Top of Given entries

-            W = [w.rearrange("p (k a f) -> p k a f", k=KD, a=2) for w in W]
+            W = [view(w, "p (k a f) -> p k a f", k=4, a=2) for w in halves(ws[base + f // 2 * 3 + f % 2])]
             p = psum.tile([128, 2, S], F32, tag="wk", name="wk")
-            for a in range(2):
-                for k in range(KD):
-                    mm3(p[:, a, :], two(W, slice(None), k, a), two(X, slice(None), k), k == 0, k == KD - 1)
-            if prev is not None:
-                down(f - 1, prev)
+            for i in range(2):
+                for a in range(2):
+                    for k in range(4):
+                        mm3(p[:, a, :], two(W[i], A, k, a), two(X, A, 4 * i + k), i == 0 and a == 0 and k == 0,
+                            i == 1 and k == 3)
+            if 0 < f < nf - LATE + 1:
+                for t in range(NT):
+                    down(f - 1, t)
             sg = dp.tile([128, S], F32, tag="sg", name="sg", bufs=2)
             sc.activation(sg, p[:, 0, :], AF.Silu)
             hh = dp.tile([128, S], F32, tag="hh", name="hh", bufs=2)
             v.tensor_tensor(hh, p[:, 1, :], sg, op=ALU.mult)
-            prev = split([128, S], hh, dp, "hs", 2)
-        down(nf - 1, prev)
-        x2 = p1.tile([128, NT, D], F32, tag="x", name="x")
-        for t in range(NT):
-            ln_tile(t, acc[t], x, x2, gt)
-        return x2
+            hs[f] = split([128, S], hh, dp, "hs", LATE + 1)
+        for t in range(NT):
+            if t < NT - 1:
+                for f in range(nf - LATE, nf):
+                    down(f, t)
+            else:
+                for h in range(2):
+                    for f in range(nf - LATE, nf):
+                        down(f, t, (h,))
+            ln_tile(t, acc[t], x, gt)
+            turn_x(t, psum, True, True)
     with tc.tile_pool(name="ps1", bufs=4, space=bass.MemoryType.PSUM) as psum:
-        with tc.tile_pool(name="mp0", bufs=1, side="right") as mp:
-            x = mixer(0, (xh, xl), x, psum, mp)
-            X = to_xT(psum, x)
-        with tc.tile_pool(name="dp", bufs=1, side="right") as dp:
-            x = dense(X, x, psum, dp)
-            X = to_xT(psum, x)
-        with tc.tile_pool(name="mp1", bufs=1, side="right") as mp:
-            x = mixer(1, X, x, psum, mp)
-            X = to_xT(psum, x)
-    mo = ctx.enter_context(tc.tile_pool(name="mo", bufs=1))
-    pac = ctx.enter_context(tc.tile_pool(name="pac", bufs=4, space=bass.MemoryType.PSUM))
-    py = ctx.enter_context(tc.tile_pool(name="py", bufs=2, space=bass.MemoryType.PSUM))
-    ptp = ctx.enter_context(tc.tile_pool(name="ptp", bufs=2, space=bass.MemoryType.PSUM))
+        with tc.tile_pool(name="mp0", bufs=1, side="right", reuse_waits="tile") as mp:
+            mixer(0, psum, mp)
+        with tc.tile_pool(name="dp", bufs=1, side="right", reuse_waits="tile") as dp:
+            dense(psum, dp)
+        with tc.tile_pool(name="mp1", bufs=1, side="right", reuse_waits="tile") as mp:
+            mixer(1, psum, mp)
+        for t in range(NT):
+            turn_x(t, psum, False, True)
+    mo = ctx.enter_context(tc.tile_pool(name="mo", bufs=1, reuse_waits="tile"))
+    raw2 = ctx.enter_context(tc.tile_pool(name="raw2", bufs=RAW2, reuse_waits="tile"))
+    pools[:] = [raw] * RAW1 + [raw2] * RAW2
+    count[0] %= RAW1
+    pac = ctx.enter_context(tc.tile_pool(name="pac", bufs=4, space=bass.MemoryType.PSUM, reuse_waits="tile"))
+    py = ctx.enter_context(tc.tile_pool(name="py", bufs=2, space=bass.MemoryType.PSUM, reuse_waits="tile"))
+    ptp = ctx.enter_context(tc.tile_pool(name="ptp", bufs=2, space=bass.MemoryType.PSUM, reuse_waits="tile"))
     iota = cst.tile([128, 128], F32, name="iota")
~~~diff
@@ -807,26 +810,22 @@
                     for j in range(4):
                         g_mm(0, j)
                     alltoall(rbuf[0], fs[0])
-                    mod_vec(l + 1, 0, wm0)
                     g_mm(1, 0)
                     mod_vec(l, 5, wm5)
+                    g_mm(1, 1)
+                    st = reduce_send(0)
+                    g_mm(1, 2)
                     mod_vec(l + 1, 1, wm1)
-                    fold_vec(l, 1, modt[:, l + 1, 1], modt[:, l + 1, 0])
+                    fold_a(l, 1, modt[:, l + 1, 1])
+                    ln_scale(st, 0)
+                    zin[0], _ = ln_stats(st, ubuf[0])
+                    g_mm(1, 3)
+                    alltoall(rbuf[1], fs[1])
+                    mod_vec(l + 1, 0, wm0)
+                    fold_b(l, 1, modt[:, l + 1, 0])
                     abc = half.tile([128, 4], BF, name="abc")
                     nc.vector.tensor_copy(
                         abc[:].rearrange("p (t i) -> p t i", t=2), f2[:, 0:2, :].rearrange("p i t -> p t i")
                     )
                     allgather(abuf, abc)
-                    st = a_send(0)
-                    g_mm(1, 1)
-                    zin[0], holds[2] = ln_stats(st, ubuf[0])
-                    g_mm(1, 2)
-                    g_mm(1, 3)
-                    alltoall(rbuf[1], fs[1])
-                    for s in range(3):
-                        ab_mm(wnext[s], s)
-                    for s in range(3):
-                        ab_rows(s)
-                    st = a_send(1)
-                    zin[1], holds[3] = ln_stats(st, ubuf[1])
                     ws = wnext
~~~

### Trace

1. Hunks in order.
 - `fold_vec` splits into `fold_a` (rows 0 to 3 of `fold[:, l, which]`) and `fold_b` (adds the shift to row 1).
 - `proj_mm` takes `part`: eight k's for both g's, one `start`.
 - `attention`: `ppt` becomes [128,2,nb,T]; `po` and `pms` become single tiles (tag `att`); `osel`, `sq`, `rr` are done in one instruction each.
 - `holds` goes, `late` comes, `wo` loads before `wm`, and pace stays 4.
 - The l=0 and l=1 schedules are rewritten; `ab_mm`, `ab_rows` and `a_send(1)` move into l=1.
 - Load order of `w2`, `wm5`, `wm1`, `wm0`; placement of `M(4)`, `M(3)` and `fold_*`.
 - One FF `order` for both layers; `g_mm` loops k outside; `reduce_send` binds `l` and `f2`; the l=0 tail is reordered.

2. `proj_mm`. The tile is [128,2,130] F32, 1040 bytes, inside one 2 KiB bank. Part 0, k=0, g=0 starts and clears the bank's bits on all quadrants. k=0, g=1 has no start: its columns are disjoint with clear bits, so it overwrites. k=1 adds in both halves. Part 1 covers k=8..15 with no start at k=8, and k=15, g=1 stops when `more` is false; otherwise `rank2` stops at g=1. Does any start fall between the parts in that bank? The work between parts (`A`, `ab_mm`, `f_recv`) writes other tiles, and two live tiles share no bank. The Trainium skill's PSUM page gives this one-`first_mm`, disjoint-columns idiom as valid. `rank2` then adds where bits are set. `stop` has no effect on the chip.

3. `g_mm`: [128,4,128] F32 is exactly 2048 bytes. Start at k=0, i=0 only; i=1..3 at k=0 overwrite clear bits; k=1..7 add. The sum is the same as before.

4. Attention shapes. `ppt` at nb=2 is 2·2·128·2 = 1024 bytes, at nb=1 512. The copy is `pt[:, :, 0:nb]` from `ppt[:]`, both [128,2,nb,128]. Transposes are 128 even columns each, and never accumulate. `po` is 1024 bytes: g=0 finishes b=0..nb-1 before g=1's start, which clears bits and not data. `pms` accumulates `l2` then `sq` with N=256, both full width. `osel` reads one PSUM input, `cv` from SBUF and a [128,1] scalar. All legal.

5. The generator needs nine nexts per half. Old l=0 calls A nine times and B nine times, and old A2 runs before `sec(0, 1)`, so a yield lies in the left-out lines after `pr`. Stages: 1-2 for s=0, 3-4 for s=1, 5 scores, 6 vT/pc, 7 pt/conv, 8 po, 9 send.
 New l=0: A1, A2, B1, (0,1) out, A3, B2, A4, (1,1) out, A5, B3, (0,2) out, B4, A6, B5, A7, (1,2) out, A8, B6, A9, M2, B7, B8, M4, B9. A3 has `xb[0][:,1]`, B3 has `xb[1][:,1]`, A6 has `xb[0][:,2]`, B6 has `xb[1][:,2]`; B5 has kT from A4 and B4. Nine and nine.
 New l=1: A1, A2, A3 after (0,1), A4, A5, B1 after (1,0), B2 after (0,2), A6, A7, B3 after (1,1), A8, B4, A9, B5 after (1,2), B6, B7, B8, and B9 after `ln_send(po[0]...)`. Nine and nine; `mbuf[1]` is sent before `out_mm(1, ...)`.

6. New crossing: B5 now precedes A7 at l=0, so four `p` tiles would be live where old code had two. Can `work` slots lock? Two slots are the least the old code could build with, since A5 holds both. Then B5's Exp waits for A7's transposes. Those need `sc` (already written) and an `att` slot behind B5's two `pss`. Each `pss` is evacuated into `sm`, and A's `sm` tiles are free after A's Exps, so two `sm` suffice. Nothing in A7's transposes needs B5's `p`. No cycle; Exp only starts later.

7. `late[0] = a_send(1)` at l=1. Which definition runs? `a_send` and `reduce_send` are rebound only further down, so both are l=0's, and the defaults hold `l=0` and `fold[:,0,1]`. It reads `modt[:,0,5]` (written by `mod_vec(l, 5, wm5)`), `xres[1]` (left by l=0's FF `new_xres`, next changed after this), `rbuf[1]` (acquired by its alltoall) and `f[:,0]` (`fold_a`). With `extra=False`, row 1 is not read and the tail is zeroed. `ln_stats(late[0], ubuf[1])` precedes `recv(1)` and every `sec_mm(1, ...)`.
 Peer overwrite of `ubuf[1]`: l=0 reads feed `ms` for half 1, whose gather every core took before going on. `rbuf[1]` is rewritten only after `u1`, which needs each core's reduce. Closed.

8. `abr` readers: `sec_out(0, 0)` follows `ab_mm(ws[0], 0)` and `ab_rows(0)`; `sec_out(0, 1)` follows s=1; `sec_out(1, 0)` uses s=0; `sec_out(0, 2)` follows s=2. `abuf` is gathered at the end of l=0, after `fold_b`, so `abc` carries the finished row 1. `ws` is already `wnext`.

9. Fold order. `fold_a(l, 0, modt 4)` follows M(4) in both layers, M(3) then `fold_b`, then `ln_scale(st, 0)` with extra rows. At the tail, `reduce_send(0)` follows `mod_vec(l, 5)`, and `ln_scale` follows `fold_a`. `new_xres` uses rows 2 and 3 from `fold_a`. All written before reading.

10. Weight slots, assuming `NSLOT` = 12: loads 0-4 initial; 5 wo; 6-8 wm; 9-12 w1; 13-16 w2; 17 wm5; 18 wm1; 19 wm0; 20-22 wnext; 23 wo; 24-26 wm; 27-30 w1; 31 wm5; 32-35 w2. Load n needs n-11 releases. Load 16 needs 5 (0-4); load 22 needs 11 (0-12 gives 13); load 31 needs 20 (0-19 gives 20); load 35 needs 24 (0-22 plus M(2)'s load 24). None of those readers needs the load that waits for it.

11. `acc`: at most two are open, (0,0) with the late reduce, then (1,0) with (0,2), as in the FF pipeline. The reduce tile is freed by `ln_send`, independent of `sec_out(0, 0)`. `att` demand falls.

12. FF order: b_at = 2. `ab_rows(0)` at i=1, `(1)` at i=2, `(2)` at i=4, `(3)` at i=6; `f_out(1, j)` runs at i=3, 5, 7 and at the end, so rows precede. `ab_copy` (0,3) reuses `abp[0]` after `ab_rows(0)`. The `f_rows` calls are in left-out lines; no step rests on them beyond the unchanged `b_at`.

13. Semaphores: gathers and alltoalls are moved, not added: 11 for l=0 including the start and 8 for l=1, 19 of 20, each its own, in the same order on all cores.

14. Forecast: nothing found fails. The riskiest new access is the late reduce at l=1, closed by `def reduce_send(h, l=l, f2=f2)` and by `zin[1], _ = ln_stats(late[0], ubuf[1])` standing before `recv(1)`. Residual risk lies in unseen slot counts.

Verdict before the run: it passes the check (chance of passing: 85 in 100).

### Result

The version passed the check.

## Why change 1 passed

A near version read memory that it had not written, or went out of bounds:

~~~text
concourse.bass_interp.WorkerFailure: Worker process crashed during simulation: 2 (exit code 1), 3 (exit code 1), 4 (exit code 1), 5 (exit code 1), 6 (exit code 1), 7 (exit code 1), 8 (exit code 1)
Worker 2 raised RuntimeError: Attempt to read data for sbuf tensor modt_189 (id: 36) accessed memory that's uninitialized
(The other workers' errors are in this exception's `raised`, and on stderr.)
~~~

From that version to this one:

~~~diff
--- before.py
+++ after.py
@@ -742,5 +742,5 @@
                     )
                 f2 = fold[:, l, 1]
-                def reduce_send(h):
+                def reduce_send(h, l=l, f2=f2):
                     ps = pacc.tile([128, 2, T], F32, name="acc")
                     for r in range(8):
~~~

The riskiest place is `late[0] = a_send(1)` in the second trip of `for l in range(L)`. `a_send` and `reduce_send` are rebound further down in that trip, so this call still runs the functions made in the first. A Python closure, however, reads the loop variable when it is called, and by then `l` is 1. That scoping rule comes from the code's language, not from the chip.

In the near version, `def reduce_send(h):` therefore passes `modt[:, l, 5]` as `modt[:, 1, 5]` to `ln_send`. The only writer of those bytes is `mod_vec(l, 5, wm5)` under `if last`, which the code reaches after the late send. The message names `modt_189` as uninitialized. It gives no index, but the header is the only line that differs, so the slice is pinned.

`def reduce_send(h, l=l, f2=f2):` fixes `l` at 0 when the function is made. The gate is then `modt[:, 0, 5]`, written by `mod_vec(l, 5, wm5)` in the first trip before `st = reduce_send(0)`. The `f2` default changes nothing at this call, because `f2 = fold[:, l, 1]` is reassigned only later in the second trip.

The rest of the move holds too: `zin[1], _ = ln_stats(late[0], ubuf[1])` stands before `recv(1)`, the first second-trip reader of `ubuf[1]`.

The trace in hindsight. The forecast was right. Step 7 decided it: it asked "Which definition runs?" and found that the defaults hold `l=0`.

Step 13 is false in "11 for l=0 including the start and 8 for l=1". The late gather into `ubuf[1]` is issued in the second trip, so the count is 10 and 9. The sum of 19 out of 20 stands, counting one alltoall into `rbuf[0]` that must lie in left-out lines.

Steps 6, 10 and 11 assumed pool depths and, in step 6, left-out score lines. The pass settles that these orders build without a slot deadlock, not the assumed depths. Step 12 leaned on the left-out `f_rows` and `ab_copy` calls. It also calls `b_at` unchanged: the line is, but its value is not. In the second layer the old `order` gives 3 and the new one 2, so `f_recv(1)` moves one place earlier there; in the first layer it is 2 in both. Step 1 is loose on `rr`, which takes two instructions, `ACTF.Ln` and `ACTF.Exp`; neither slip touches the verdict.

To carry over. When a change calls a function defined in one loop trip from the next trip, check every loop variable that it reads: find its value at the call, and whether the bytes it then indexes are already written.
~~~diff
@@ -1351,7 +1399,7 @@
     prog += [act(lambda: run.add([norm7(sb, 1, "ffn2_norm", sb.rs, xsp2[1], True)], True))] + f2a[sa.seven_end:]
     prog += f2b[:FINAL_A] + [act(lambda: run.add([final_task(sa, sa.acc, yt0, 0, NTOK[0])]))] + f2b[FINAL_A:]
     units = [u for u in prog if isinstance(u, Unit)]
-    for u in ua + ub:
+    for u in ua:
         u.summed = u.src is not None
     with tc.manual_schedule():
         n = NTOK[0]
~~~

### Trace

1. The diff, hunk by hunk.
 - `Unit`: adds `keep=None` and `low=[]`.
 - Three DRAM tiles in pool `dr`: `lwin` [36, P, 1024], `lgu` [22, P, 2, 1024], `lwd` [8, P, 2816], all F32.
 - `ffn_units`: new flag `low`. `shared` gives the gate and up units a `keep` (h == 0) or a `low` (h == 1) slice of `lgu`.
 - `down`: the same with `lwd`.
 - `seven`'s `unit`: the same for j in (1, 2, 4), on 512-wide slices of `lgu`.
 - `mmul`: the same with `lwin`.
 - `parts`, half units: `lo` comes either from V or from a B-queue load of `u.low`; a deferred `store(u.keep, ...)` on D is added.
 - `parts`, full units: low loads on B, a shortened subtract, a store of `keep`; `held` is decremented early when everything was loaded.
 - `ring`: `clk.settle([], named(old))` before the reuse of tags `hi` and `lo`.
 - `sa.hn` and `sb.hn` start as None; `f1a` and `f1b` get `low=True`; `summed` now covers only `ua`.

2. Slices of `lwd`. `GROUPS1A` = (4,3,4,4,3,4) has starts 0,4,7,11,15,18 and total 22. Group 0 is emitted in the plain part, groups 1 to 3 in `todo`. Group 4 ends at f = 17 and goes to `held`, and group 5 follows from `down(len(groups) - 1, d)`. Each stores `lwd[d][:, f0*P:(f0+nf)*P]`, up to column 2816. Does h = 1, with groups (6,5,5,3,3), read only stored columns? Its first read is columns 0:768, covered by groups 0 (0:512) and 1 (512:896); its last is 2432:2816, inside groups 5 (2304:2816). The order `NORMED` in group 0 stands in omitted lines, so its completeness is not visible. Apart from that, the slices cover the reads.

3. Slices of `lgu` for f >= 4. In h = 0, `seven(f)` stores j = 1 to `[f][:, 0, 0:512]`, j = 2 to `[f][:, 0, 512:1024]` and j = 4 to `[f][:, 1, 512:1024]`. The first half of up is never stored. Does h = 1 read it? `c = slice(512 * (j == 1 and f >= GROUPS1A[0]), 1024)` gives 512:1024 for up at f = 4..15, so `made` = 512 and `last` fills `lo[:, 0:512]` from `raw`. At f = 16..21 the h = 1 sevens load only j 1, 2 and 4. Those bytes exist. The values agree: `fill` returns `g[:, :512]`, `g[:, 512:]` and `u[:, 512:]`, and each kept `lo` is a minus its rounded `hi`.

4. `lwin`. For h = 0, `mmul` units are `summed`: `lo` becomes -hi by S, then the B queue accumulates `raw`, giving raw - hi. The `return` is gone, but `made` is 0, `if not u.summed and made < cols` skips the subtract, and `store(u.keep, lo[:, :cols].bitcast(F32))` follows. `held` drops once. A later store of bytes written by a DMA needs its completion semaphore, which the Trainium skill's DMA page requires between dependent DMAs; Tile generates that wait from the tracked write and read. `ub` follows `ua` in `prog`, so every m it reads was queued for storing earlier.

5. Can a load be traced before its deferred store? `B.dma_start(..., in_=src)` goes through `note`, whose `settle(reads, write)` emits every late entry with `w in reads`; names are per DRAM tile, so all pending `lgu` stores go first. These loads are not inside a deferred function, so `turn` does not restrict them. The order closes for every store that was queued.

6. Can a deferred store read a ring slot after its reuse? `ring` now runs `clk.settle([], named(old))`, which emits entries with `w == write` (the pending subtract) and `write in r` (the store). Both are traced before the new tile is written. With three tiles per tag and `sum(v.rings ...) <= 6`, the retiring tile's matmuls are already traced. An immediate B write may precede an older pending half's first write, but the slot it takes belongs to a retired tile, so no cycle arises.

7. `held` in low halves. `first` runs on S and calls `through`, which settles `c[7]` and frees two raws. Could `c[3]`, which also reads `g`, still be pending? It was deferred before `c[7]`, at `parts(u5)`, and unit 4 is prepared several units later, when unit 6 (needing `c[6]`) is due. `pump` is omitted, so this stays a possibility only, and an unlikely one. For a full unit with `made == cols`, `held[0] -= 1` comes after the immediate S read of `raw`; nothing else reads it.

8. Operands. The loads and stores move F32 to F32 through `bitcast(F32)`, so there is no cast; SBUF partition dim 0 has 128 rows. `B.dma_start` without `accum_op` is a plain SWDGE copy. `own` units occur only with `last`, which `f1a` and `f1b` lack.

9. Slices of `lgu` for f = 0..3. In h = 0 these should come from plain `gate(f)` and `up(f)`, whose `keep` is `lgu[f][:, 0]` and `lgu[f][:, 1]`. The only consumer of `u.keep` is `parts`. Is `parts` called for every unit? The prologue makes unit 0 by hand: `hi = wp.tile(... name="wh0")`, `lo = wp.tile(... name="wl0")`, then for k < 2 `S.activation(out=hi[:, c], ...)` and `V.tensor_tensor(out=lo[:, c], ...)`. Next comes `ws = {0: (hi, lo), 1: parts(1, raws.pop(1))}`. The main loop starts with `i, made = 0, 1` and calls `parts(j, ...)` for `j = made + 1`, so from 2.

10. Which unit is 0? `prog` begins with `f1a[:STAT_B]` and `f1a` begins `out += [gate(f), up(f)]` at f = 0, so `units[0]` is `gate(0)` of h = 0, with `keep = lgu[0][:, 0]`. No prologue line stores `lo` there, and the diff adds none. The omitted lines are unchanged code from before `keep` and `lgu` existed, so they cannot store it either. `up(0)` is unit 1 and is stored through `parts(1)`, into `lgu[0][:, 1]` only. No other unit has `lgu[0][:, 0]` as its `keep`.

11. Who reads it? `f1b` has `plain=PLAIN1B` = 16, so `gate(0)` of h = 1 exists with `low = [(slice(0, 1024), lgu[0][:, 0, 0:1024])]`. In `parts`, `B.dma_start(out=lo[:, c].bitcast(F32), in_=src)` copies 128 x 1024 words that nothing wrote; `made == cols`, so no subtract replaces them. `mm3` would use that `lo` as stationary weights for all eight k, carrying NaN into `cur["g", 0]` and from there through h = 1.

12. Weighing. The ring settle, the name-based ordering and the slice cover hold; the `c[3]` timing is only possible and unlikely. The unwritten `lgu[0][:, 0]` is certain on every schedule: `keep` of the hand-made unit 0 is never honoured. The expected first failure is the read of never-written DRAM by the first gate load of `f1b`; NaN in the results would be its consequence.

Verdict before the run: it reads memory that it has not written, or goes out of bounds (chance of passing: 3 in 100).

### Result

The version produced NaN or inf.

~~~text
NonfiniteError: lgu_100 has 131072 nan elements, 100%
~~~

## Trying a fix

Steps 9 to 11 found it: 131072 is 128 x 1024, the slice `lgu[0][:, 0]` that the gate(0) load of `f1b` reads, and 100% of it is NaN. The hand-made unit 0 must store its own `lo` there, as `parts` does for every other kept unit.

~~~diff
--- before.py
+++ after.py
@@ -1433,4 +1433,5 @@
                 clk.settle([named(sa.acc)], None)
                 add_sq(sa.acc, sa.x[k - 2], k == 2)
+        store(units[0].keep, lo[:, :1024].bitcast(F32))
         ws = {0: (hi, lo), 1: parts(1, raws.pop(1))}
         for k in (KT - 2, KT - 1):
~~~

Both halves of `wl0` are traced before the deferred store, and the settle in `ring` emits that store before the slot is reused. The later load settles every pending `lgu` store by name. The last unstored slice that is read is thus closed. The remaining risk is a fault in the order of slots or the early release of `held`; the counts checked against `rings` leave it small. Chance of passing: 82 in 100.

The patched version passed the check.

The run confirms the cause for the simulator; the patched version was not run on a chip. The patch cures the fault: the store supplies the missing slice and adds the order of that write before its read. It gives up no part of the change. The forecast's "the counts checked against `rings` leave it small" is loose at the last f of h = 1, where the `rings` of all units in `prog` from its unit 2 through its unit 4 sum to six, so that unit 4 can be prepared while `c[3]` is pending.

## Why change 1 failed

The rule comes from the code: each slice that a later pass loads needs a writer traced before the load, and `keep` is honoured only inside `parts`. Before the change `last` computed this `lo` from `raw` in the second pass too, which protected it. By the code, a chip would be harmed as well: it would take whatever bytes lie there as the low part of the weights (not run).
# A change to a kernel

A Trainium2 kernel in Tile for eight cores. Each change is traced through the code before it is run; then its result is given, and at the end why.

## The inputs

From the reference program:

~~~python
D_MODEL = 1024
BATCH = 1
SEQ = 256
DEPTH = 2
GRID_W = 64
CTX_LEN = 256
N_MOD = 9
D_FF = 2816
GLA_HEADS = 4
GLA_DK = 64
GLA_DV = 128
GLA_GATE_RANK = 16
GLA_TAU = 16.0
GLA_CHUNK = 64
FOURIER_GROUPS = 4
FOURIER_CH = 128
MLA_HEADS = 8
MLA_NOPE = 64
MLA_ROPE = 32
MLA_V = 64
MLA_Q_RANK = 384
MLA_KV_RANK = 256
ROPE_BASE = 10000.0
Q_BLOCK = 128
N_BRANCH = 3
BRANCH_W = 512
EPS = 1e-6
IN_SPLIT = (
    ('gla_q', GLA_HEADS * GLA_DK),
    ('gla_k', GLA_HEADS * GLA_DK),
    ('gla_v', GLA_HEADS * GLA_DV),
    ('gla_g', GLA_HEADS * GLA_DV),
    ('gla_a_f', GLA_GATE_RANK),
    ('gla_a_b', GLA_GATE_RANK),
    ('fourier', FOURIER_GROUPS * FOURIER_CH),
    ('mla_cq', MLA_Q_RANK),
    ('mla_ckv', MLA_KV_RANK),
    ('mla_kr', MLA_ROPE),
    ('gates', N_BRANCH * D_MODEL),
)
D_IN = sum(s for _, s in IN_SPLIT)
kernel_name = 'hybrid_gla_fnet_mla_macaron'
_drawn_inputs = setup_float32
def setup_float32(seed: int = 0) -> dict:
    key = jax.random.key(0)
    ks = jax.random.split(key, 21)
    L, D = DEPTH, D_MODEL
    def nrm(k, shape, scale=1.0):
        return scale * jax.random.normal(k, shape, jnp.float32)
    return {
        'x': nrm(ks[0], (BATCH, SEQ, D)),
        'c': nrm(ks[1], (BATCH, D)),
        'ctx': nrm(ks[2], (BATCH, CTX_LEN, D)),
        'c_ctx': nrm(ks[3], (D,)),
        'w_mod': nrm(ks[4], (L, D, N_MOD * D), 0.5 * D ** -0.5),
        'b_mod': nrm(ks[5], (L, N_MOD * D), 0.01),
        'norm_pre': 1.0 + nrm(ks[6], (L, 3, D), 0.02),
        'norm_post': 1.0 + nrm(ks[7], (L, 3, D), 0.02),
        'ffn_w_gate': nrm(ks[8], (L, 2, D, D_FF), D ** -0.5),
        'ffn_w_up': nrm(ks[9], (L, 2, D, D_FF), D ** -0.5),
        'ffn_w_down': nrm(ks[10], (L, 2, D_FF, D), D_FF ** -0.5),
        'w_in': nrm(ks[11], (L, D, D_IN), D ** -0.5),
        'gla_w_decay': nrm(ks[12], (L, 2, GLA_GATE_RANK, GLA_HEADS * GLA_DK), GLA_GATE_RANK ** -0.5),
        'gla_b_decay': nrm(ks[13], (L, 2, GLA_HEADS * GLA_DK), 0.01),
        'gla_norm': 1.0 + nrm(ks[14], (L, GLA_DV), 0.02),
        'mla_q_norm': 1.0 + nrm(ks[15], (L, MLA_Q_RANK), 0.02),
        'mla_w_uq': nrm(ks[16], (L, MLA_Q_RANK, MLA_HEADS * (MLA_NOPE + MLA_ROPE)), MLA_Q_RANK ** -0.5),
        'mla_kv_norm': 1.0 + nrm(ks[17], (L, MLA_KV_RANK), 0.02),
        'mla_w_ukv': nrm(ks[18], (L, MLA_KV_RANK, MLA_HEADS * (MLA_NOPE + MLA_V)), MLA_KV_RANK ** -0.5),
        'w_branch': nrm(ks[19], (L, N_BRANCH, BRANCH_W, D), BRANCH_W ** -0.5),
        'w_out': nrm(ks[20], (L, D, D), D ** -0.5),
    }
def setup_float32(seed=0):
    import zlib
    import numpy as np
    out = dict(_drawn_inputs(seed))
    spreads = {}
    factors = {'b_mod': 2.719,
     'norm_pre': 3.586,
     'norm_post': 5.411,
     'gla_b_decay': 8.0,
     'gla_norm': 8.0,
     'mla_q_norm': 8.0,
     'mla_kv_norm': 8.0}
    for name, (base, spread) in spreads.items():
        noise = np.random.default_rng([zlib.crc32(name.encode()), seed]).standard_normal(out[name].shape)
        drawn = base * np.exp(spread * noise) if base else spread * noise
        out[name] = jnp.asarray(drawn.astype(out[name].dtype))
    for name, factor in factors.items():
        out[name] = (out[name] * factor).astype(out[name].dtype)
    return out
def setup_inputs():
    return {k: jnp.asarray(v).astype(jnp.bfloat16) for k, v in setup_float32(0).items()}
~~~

Bottom of Given entries

An exact copy of the lines above between the line holding "6. Can a deferred" and the line holding "else reads it.", inclusive, is the whole answer.

• Answer:
6. Can a deferred store read a ring slot after its reuse? `ring` now runs `clk.settle([], named(old))`, which emits entries with `w == write` (the pending subtract) and `write in r` (the store). Both are traced before the new tile is written. With three tiles per tag and `sum(v.rings ...) <= 6`, the retiring tile's matmuls are already traced. An immediate B write may precede an older pending half's first write, but the slot it takes belongs to a retired tile, so no cycle arises.

7. `held` in low halves. `first` runs on S and calls `through`, which settles `c[7]` and frees two raws. Could `c[3]`, which also reads `g`, still be pending? It was deferred before `c[7]`, at `parts(u5)`, and unit 4 is prepared several units later, when unit 6 (needing `c[6]`) is due. `pump` is omitted, so this stays a possibility only, and an unlikely one. For a full unit with `made == cols`, `held[0] -= 1` comes after the immediate S read of `raw`; nothing else reads it.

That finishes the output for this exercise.